**Exercise directions:** Each line from the first down to the one containing "into bank m." should be returned exactly as it appears below.

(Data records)
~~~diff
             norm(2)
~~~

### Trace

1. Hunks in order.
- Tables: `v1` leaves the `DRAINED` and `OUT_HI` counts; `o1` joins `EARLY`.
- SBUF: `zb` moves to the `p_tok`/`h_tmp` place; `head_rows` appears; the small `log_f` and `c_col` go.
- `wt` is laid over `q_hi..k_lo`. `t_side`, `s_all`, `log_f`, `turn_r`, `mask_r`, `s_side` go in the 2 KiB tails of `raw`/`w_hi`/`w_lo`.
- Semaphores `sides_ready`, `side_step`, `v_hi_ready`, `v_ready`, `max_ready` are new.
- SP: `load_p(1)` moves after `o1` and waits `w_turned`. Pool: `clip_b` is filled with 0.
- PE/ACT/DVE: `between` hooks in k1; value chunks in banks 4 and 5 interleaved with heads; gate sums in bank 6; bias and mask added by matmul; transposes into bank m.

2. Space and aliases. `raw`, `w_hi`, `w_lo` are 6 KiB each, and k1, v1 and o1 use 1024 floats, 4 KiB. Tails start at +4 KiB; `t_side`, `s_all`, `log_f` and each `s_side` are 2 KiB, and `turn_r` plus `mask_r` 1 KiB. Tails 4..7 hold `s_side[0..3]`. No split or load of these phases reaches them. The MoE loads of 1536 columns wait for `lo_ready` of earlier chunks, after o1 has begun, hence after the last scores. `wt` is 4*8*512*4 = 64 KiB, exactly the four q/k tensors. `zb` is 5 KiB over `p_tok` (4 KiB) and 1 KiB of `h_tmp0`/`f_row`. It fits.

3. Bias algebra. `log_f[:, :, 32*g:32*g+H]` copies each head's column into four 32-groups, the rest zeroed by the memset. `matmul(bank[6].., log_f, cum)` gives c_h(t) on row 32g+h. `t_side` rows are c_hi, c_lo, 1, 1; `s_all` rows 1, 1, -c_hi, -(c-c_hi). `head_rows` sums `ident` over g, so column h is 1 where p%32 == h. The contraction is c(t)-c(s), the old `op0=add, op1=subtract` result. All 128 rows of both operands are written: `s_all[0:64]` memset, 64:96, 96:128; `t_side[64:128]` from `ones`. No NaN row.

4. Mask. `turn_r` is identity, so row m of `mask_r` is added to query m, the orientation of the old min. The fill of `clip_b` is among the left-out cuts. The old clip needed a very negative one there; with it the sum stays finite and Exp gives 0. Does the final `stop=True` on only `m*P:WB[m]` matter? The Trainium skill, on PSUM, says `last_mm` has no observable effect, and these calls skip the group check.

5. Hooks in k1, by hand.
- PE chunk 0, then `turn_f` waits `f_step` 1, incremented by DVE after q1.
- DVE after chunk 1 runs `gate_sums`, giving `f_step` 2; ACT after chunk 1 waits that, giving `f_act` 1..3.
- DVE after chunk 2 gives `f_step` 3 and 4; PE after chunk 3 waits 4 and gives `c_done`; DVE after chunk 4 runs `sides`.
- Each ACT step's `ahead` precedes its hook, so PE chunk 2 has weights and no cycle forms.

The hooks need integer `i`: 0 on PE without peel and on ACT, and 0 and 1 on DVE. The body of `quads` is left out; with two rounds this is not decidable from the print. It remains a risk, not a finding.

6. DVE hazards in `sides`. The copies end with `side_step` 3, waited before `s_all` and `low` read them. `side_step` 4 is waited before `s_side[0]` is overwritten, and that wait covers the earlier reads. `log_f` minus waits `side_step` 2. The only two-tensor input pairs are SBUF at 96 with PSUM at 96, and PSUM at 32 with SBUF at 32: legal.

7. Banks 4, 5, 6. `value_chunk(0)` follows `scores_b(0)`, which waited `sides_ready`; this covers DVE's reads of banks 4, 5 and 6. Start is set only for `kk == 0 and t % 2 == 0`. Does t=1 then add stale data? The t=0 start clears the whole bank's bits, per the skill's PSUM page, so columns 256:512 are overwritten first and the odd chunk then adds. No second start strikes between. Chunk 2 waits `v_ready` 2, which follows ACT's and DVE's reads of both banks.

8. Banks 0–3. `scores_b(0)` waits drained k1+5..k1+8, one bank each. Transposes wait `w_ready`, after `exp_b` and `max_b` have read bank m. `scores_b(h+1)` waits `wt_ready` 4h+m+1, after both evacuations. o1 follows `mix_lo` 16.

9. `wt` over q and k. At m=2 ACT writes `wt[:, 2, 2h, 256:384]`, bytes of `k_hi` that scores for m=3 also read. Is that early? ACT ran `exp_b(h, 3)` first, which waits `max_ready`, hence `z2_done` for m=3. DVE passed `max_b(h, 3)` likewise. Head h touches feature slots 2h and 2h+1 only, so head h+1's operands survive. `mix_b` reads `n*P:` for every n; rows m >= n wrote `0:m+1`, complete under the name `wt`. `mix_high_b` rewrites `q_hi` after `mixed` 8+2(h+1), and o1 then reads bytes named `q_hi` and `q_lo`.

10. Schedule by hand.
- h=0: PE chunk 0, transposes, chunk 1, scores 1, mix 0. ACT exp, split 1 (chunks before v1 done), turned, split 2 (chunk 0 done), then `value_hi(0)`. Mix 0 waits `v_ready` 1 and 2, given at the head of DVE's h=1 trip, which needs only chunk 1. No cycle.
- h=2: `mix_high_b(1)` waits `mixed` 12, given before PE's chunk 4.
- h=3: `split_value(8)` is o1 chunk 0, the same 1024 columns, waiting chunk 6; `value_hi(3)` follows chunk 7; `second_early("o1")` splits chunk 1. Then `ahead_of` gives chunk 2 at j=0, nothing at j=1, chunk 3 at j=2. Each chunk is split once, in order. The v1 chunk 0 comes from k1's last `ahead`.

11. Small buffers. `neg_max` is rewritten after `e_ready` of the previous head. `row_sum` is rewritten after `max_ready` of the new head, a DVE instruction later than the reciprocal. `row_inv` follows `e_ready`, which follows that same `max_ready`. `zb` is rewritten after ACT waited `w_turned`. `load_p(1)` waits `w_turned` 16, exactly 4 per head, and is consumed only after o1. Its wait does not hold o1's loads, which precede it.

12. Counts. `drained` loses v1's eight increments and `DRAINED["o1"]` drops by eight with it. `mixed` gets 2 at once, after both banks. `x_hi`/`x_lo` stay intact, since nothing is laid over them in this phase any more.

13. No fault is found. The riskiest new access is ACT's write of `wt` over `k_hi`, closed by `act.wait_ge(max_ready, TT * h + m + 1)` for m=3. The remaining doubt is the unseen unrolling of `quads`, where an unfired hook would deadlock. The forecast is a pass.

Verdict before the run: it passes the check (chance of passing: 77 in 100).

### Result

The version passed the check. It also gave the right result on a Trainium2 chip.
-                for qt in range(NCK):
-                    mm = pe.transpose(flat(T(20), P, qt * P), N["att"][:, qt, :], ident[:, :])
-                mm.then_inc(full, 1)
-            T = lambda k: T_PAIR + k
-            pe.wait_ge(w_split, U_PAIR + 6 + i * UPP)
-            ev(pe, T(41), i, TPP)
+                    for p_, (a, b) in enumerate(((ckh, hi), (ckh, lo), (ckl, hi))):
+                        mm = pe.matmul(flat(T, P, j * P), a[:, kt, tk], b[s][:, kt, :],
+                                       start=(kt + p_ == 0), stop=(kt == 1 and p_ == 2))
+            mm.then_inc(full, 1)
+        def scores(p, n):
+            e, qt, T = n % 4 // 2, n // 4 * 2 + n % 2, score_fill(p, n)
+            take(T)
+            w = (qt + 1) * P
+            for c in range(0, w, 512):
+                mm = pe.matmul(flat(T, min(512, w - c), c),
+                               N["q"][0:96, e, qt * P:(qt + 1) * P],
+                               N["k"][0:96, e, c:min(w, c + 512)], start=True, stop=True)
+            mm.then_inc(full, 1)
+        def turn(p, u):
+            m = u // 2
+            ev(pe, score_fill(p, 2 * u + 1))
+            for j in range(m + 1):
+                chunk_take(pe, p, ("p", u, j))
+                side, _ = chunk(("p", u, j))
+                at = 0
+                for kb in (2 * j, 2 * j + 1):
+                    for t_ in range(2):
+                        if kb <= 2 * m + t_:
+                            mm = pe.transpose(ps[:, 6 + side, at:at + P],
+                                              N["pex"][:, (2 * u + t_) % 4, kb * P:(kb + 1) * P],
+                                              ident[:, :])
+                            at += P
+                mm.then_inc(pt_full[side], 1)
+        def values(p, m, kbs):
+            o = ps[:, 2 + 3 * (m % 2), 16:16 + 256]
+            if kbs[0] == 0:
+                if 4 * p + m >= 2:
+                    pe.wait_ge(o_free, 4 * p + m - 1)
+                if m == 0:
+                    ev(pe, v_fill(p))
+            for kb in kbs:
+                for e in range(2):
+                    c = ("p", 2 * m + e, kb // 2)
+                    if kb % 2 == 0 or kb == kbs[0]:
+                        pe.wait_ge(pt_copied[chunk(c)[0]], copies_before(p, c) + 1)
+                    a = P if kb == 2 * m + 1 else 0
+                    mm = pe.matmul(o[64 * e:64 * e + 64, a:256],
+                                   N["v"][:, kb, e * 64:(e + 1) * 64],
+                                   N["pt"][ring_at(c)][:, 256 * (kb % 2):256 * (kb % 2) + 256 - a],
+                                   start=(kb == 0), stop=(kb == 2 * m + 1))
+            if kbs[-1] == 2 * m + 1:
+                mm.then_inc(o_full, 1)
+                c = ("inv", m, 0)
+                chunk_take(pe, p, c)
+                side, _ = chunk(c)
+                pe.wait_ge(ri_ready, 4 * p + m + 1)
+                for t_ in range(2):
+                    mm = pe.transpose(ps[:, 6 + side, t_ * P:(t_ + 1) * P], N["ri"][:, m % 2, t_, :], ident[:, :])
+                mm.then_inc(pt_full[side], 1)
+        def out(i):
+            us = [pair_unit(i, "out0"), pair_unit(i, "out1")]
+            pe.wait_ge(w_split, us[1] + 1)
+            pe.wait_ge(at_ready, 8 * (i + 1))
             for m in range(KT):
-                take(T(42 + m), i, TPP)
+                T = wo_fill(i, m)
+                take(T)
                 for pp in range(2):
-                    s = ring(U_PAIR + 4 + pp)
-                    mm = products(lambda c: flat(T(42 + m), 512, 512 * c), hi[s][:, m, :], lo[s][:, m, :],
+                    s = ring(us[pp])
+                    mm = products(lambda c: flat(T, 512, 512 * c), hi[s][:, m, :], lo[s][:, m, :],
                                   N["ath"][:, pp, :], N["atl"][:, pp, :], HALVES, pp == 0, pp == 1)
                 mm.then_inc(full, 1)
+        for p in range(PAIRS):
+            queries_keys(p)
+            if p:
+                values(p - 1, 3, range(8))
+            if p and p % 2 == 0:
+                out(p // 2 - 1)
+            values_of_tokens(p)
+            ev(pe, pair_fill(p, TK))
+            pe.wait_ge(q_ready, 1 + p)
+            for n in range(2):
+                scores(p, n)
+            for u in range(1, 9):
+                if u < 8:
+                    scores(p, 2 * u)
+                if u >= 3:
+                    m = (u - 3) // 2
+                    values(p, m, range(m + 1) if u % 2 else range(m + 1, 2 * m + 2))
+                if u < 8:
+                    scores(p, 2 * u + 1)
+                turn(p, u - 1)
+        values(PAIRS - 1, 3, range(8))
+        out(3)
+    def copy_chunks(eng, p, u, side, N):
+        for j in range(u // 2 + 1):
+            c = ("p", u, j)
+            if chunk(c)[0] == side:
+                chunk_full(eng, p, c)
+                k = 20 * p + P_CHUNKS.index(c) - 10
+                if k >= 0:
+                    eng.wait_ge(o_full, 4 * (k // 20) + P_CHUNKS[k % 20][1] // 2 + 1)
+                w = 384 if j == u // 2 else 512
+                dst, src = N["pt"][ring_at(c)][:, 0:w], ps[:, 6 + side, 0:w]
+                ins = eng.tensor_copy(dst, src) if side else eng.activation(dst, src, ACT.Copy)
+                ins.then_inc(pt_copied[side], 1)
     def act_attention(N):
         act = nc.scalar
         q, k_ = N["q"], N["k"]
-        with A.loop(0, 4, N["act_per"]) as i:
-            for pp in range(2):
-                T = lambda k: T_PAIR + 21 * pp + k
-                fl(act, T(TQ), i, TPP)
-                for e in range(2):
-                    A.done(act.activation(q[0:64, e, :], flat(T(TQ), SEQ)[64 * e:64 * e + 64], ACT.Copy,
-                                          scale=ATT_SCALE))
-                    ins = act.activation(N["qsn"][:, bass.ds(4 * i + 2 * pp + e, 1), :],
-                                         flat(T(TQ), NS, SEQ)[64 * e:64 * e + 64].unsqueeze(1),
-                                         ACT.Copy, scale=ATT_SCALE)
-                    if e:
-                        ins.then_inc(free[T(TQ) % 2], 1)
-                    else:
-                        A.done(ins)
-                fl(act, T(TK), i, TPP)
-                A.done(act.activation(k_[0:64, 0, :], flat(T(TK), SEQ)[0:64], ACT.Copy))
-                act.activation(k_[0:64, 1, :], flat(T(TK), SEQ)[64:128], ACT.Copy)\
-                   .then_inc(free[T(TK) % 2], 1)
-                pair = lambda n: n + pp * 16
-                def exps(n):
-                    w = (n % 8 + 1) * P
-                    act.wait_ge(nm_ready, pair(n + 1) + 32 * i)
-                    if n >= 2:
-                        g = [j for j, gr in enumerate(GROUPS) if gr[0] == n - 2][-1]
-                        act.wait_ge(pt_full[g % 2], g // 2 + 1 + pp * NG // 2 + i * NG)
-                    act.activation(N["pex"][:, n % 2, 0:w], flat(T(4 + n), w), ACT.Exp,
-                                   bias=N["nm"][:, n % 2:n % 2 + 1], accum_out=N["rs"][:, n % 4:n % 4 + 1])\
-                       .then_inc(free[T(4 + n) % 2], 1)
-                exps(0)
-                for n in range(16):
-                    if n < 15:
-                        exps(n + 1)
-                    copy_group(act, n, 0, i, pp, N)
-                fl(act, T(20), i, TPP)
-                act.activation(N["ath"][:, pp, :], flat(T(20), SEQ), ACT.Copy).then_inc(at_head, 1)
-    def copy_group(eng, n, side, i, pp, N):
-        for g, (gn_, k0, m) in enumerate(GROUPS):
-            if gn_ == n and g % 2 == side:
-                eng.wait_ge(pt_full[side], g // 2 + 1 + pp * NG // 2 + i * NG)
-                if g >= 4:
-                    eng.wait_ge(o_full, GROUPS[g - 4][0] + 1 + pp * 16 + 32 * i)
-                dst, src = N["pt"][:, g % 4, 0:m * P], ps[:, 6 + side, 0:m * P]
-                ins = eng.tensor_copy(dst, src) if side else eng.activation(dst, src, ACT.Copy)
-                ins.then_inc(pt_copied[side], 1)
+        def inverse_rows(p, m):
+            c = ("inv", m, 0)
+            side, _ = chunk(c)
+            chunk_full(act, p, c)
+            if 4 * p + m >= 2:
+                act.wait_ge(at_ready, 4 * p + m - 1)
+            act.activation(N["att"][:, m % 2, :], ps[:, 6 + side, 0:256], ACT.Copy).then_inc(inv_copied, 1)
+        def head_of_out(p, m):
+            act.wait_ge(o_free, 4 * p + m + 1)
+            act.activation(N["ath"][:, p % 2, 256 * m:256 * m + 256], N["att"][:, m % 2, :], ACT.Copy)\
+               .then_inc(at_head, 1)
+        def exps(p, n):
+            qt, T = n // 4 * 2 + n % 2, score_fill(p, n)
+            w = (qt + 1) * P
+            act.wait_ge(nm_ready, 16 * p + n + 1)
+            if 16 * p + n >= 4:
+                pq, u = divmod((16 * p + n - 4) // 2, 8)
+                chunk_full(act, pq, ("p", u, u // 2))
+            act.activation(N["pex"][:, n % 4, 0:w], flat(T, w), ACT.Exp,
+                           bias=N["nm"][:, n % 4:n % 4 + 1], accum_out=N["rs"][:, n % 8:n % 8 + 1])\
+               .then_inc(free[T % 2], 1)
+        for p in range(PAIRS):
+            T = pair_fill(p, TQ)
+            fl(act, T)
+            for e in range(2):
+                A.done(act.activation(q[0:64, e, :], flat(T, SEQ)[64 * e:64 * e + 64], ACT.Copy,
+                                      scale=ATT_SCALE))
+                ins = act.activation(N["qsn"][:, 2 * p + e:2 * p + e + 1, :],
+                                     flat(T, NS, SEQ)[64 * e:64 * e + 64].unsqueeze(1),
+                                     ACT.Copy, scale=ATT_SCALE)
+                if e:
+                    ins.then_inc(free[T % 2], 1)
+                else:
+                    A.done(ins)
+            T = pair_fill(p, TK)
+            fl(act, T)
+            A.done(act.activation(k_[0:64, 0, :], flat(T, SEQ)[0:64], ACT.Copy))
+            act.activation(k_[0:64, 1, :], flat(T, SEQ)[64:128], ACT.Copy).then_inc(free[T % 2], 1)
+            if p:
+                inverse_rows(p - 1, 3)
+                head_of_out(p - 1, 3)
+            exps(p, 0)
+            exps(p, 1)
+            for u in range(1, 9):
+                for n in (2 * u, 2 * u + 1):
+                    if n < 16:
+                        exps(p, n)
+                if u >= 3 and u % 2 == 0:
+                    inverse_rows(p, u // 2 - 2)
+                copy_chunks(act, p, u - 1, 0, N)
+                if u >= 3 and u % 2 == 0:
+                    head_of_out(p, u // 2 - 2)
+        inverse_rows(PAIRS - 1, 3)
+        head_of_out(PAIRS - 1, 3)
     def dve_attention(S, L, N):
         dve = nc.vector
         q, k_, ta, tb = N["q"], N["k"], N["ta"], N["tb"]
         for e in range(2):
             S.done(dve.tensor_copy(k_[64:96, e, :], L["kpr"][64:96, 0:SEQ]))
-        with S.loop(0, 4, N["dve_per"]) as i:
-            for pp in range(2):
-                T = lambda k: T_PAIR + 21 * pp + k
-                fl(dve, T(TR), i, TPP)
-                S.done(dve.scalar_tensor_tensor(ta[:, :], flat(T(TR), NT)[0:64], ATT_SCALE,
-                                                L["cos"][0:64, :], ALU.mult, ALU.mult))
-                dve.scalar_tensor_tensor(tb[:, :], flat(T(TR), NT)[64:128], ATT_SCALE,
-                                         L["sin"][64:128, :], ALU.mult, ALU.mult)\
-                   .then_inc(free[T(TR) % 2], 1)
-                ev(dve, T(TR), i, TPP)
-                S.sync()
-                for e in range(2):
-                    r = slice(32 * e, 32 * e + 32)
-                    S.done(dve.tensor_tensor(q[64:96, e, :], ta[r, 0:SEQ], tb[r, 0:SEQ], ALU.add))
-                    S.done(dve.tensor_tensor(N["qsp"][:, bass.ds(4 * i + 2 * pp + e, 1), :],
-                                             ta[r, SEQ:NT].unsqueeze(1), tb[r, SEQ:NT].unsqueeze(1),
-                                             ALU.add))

**Your response:**
~~~diff
             norm(2)
~~~

### Trace

1. Hunks in order.
- Tables: `v1` leaves the `DRAINED` and `OUT_HI` counts; `o1` joins `EARLY`.
- SBUF: `zb` moves to the `p_tok`/`h_tmp` place; `head_rows` appears; the small `log_f` and `c_col` go.
- `wt` is laid over `q_hi..k_lo`. `t_side`, `s_all`, `log_f`, `turn_r`, `mask_r`, `s_side` go in the 2 KiB tails of `raw`/`w_hi`/`w_lo`.
- Semaphores `sides_ready`, `side_step`, `v_hi_ready`, `v_ready`, `max_ready` are new.
- SP: `load_p(1)` moves after `o1` and waits `w_turned`. Pool: `clip_b` is filled with 0.
- PE/ACT/DVE: `between` hooks in k1; value chunks in banks 4 and 5 interleaved with heads; gate sums in bank 6; bias and mask added by matmul; transposes into bank m.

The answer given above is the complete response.